_About this task_: Read the records below and report each line in which "next" occurs.

[Saved entries]
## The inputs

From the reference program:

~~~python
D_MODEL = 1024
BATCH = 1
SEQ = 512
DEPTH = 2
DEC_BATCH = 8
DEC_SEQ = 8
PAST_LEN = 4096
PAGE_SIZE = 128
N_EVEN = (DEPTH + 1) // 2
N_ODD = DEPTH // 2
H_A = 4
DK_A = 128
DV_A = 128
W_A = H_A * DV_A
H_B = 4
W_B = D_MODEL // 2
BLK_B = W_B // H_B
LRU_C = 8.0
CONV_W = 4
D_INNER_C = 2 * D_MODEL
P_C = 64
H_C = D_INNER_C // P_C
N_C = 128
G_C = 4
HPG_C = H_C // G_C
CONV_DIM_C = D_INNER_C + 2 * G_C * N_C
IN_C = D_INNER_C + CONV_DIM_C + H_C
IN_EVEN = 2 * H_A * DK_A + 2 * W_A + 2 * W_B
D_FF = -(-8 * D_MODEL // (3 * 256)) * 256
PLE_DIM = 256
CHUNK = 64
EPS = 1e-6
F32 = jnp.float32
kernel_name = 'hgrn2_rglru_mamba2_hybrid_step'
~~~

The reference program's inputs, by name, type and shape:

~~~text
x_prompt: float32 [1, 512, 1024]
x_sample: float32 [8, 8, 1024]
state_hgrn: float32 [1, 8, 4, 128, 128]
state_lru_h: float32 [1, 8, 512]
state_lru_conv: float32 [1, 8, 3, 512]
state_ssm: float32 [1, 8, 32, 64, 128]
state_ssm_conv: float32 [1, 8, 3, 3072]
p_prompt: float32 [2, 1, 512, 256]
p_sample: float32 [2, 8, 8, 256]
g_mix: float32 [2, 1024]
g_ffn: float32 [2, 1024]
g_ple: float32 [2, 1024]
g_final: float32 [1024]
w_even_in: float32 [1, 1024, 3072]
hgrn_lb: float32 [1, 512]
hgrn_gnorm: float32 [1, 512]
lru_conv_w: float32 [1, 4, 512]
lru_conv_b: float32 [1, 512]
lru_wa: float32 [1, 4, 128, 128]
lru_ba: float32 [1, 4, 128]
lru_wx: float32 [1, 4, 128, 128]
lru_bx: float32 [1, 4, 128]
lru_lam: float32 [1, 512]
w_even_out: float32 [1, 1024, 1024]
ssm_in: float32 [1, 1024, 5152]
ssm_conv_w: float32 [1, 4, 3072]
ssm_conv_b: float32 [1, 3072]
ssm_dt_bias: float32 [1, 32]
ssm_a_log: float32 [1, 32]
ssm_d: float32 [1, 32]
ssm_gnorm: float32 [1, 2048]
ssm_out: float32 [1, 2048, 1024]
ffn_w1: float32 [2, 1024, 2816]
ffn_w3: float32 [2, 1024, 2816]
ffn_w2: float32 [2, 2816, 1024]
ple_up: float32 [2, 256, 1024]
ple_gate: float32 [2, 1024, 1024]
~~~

---

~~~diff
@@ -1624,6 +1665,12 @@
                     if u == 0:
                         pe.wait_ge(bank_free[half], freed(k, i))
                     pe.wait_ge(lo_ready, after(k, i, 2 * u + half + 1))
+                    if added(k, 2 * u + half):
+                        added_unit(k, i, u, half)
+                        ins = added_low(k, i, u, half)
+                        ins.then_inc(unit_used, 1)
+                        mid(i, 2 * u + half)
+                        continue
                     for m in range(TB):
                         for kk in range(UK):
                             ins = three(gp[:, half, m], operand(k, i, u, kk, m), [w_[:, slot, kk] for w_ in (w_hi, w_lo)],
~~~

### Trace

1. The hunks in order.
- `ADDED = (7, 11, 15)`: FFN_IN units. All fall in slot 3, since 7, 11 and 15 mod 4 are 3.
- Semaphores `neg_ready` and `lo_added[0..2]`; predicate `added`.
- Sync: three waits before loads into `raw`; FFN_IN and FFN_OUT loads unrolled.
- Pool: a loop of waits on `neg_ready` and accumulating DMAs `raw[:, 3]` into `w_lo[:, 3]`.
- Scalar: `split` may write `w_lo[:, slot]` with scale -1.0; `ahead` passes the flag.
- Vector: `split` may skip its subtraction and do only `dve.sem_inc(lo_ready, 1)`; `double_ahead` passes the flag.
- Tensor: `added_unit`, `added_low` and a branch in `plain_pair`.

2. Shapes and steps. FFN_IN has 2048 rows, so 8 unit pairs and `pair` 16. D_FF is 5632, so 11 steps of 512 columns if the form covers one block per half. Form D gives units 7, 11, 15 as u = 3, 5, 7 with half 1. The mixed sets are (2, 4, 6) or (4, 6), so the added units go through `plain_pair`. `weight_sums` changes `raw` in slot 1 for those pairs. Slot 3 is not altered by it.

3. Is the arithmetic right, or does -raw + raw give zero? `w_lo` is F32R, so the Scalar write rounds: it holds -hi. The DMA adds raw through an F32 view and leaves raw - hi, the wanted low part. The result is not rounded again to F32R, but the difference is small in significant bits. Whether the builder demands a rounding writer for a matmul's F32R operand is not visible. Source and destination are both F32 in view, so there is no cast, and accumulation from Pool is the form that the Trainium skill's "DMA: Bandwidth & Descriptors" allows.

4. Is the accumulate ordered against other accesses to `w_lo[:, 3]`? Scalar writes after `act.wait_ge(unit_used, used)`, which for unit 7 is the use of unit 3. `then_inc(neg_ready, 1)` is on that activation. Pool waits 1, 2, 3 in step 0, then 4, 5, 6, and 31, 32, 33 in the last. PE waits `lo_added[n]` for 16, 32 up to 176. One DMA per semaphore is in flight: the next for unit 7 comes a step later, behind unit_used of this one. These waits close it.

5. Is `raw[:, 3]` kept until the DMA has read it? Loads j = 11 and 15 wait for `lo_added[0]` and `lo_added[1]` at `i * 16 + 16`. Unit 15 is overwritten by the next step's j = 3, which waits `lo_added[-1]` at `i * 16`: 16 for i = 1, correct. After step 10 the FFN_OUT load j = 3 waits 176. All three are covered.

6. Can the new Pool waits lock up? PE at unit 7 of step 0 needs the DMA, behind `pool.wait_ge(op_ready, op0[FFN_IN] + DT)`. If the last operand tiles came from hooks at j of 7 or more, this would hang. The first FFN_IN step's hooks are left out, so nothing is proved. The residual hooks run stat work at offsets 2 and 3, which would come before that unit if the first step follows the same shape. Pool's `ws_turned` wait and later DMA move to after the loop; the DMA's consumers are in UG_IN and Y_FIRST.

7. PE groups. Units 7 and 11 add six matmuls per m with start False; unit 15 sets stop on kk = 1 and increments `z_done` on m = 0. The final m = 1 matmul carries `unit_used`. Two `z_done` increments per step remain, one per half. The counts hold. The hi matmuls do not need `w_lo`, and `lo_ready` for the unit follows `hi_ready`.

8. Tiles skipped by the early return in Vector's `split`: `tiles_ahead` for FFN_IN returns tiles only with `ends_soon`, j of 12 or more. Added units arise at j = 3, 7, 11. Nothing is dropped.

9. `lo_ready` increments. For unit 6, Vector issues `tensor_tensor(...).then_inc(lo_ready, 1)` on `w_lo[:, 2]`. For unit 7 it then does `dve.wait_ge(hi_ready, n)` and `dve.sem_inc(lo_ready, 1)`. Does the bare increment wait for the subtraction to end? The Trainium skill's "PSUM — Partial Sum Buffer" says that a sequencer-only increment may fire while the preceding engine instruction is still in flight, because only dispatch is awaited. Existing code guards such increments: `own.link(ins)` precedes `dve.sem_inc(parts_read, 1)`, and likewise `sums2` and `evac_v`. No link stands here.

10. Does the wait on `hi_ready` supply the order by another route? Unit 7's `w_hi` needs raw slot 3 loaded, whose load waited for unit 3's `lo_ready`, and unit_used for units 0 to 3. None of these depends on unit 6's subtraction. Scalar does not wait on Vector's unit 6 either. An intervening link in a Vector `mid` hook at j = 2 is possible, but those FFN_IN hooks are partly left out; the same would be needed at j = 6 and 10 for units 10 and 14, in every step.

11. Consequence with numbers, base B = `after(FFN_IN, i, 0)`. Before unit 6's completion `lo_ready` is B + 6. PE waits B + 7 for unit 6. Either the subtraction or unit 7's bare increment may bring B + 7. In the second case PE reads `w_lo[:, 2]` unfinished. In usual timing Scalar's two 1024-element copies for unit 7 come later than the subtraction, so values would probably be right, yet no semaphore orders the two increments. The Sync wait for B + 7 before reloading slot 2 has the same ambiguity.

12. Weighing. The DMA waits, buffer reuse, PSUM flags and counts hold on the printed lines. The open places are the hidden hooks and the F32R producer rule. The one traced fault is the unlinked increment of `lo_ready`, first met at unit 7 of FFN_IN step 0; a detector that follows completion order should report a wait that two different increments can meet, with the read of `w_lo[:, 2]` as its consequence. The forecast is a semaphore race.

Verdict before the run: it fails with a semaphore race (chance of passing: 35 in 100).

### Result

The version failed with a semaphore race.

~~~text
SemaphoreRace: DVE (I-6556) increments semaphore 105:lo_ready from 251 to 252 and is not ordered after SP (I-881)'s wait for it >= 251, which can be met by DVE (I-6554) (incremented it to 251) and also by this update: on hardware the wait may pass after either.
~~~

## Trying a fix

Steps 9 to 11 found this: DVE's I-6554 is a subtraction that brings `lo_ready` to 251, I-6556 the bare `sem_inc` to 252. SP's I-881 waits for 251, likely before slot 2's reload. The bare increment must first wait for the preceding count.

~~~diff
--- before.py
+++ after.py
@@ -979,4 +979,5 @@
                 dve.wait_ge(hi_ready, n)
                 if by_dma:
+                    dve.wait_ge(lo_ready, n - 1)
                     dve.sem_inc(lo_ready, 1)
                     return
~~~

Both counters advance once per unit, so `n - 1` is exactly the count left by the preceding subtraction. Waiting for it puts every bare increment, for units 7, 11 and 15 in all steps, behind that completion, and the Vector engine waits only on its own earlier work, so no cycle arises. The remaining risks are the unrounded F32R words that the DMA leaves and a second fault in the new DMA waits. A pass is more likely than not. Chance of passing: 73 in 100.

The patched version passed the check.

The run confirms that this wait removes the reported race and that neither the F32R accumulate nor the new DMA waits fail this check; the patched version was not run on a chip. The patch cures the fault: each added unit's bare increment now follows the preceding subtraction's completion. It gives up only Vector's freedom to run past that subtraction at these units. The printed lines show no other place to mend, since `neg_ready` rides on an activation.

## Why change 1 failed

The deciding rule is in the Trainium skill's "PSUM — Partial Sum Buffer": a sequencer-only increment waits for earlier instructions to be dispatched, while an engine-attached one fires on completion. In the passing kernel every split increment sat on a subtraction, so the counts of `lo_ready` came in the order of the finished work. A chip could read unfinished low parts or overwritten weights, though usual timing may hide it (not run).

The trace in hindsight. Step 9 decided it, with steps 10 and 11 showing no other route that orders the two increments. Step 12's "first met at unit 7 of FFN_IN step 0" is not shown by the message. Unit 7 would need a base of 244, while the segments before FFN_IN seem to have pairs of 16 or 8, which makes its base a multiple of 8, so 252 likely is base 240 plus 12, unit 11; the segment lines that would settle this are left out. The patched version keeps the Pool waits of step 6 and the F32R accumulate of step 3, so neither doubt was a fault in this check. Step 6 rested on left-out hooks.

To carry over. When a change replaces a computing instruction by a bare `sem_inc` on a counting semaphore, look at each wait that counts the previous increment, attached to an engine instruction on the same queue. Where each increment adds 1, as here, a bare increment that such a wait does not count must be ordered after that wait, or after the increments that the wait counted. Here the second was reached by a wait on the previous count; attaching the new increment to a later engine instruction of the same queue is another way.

_Answer to this task_:
4. Is the accumulate ordered against other accesses to `w_lo[:, 3]`? Scalar writes after `act.wait_ge(unit_used, used)`, which for unit 7 is the use of unit 3. `then_inc(neg_ready, 1)` is on that activation. Pool waits 1, 2, 3 in step 0, then 4, 5, 6, and 31, 32, 33 in the last. PE waits `lo_added[n]` for 16, 32 up to 176. One DMA per semaphore is in flight: the next for unit 7 comes a step later, behind unit_used of this one. These waits close it.
5. Is `raw[:, 3]` kept until the DMA has read it? Loads j = 11 and 15 wait for `lo_added[0]` and `lo_added[1]` at `i * 16 + 16`. Unit 15 is overwritten by the next step's j = 3, which waits `lo_added[-1]` at `i * 16`: 16 for i = 1, correct. After step 10 the FFN_OUT load j = 3 waits 176. All three are covered.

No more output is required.